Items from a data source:
• • • • • • •
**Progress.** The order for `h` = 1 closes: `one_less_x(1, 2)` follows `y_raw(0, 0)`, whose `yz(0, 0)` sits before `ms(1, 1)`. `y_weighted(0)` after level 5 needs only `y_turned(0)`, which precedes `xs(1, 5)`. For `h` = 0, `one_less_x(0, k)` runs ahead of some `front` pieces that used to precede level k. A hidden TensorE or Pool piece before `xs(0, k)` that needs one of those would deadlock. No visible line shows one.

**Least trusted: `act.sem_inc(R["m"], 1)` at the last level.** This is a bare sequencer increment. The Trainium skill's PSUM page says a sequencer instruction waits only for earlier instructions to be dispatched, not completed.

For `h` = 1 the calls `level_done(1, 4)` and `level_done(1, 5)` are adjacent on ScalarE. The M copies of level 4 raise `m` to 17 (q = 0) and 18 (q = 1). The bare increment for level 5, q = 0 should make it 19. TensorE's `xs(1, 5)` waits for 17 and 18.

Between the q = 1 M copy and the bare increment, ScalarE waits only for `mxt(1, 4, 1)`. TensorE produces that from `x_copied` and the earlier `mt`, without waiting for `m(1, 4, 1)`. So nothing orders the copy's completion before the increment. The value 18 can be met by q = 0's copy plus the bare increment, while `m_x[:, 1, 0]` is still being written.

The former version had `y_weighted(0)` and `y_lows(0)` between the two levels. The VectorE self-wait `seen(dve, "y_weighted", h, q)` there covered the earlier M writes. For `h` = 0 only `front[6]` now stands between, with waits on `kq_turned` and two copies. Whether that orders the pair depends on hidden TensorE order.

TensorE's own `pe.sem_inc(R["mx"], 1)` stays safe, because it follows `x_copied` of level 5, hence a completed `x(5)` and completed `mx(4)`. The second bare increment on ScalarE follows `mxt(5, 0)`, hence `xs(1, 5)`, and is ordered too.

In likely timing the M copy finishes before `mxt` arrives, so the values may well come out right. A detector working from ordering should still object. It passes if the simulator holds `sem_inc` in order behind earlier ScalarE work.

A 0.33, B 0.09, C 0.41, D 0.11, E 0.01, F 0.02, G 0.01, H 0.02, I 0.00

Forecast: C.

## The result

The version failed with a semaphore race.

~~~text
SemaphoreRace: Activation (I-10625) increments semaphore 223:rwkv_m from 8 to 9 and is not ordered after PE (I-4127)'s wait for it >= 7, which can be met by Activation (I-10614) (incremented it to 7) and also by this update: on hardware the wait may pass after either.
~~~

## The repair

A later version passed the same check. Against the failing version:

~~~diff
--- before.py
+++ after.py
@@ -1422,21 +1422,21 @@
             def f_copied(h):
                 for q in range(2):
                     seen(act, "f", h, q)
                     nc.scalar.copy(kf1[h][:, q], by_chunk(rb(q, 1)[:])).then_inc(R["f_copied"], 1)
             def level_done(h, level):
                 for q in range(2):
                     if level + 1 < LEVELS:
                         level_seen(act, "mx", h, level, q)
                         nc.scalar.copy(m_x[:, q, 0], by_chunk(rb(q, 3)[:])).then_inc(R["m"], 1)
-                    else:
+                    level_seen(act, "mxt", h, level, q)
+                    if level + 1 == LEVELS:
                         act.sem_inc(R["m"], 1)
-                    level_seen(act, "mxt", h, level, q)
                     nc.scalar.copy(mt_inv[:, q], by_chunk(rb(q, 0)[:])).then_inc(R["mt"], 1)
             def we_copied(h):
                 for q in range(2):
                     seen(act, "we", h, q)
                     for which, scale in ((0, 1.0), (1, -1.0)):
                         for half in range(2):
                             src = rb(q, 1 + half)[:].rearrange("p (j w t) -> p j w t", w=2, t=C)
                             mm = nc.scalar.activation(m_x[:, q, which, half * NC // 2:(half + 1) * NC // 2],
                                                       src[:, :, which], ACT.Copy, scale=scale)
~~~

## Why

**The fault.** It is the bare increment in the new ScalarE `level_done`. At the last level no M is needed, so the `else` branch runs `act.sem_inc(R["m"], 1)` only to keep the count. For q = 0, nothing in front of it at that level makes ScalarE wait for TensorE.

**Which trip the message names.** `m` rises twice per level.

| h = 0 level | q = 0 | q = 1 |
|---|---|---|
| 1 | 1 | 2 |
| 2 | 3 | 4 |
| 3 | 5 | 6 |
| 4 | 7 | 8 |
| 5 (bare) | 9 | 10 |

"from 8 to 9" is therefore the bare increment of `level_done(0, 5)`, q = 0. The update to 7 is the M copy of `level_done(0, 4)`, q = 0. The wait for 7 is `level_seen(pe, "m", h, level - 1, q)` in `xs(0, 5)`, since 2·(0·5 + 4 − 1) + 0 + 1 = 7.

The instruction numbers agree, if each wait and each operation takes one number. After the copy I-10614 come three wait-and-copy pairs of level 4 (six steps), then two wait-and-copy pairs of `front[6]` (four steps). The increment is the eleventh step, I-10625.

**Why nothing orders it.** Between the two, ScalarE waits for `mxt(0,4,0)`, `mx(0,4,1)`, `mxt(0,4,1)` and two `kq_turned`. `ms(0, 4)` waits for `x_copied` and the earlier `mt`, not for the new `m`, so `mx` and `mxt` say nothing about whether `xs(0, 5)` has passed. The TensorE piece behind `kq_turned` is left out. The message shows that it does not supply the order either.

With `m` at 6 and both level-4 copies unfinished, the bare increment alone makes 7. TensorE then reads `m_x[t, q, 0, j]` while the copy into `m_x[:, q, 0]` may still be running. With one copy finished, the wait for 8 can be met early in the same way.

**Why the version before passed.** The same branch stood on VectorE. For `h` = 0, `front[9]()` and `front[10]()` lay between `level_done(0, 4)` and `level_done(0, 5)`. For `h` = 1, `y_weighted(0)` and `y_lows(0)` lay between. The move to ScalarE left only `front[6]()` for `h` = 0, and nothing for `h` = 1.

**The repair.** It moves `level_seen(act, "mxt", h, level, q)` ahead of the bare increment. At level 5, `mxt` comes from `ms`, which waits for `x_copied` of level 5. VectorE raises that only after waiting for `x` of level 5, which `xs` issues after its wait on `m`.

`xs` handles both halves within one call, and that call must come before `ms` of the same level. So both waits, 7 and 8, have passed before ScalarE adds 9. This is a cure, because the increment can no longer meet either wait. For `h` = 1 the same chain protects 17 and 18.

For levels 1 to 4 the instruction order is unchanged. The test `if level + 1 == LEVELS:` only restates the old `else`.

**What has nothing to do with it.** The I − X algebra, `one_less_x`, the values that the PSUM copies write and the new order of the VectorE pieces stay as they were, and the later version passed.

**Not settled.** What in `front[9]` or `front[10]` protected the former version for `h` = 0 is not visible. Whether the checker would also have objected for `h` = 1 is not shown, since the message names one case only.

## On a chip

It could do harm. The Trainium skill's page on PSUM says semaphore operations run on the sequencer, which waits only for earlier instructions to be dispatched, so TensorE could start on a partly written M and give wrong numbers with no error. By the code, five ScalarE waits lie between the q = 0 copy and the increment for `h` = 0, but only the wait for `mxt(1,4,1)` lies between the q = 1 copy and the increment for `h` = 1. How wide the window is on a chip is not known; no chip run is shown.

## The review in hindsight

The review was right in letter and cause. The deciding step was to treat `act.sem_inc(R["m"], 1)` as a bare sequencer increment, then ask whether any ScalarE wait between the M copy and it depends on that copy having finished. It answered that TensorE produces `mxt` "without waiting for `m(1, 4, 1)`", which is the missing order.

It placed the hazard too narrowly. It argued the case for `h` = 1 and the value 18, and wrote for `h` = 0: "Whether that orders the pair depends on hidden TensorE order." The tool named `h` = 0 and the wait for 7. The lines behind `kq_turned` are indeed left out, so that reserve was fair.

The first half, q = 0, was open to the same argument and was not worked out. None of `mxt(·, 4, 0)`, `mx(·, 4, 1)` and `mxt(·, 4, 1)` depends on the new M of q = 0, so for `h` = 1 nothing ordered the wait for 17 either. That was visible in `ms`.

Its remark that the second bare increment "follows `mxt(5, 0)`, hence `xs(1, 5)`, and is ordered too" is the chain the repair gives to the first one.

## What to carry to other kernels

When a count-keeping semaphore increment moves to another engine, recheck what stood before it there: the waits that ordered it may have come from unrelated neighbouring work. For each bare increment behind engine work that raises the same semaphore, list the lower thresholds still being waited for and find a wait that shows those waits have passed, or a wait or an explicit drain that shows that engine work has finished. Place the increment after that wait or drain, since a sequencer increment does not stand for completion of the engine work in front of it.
• • • • • • •
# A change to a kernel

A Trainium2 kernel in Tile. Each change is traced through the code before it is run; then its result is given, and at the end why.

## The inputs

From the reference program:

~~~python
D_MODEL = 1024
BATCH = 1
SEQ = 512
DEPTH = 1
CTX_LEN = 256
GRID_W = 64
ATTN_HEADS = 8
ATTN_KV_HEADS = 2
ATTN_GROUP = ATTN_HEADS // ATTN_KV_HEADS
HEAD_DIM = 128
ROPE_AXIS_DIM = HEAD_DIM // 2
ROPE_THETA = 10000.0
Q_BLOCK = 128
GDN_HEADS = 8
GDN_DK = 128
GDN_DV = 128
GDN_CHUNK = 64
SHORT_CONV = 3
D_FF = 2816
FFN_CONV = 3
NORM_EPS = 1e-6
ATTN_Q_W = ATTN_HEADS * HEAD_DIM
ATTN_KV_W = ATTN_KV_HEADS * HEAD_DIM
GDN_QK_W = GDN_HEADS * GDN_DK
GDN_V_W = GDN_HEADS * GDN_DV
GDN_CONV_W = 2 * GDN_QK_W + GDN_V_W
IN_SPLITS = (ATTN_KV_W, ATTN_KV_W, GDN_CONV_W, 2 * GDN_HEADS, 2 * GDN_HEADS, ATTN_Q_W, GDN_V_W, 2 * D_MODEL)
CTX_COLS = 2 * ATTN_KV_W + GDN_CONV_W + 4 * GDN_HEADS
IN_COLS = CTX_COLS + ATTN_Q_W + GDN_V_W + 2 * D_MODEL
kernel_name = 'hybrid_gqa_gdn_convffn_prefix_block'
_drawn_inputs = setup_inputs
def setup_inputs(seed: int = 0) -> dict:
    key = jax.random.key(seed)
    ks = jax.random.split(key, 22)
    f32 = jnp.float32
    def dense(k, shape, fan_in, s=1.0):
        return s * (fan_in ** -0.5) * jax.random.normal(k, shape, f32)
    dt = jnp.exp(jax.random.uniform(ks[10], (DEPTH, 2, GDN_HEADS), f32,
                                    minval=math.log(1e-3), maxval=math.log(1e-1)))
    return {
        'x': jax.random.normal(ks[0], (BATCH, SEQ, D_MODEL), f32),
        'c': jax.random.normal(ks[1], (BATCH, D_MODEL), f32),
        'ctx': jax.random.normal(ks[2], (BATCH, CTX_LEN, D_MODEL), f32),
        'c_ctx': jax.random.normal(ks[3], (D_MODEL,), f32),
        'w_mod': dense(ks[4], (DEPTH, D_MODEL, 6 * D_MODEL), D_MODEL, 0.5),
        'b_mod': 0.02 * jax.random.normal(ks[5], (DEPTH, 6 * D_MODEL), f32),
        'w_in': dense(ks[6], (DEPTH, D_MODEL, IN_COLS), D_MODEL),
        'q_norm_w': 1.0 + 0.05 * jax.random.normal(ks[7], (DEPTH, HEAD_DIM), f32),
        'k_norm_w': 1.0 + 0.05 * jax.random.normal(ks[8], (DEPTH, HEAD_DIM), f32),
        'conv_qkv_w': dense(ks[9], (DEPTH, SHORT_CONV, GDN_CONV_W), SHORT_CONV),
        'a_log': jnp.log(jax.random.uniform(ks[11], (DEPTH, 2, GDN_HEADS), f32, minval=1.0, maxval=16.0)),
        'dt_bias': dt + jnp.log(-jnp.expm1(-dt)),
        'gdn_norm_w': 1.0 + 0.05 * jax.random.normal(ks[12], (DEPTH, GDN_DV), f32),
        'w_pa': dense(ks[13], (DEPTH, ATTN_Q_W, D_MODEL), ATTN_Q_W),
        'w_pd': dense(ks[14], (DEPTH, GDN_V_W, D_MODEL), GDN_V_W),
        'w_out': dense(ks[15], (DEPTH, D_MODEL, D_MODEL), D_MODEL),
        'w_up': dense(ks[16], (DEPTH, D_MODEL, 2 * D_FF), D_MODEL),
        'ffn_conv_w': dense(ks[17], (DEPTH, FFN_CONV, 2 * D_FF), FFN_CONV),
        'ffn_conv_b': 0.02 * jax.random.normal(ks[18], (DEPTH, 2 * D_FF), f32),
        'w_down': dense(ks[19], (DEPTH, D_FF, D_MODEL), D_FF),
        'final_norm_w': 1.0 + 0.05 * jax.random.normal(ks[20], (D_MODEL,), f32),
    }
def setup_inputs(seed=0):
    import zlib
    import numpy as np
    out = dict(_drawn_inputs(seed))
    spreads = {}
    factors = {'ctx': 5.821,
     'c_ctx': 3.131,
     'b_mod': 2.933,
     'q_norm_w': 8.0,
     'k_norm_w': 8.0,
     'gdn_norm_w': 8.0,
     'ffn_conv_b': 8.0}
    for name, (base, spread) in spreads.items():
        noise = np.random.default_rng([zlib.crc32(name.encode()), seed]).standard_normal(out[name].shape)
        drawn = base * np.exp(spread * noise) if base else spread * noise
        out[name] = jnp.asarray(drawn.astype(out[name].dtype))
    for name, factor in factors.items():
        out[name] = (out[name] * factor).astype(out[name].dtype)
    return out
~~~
• • • • • • •
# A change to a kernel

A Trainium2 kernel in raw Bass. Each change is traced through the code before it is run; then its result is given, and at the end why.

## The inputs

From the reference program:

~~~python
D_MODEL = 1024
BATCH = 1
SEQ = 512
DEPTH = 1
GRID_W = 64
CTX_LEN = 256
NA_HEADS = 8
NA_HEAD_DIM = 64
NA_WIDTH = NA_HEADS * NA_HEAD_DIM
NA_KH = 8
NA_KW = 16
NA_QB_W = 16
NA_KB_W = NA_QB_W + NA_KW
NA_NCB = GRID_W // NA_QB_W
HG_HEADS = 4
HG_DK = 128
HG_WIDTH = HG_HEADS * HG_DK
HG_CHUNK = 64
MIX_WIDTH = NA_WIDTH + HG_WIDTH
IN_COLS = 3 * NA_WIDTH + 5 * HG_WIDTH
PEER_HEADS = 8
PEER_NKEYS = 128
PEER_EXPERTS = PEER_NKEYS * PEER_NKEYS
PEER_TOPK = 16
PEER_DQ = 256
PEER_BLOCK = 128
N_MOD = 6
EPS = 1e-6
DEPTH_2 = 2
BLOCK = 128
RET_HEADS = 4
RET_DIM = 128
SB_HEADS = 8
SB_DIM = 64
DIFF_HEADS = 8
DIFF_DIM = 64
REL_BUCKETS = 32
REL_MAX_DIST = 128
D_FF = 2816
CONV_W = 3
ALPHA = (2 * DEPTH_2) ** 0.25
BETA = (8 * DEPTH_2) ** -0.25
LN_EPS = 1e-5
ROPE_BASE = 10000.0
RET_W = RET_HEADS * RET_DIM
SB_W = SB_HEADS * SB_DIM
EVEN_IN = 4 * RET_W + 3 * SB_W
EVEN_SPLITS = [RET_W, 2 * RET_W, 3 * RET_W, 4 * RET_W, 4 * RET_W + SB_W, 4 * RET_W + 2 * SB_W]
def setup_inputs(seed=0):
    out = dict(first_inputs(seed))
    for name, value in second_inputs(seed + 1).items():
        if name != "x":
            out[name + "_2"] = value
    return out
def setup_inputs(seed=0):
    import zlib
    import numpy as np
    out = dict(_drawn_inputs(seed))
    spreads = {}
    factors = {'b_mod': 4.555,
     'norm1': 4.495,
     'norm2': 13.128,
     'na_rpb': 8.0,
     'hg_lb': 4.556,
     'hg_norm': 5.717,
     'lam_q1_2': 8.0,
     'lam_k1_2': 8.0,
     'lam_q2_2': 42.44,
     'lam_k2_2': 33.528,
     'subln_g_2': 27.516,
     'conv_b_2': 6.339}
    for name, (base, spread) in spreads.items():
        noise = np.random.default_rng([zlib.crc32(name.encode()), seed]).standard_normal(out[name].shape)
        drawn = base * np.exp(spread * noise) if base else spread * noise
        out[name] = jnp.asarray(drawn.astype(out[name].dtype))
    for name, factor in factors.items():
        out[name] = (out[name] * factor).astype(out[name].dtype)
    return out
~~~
• • • • • • •
Tally how many lines of the data include the word "given". Write the number and nothing else.

2